• _Exercise details_: In the records below, the line containing "out[name] = (out[name]" marks the start. Copy that line and everything after it exactly, through the last line.

···

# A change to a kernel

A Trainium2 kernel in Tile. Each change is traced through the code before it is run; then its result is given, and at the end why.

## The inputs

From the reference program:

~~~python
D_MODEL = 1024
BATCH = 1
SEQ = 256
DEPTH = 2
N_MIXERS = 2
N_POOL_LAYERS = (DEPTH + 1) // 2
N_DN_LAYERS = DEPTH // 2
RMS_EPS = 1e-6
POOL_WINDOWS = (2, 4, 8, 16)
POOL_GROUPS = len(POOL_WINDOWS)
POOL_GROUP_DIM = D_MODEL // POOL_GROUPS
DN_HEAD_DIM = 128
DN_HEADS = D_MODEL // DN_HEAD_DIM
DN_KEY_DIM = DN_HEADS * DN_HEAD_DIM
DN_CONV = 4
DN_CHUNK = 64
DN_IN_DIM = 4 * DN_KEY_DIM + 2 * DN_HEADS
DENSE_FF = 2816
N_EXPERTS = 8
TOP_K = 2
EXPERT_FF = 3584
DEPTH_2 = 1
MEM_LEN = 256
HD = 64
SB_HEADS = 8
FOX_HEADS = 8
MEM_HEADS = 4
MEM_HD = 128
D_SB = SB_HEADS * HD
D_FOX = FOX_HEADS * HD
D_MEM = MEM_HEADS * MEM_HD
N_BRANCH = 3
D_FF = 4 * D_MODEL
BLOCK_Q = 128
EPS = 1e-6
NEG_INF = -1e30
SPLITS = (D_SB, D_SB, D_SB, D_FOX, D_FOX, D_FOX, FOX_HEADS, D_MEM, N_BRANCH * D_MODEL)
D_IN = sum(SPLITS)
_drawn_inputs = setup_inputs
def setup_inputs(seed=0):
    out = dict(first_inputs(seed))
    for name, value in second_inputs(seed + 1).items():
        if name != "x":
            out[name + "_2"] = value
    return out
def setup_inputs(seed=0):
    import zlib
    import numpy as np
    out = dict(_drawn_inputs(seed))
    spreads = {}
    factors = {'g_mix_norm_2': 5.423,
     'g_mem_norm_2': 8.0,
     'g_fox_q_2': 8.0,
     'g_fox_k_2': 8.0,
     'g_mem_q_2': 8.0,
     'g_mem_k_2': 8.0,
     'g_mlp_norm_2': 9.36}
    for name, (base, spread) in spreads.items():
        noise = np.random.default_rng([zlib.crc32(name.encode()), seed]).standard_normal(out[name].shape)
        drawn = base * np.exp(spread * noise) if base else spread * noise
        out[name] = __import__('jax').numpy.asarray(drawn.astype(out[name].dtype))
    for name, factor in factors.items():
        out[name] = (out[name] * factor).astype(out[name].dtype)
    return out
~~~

···

• _Solution to this exercise_:
        out[name] = (out[name] * factor).astype(out[name].dtype)
    return out
~~~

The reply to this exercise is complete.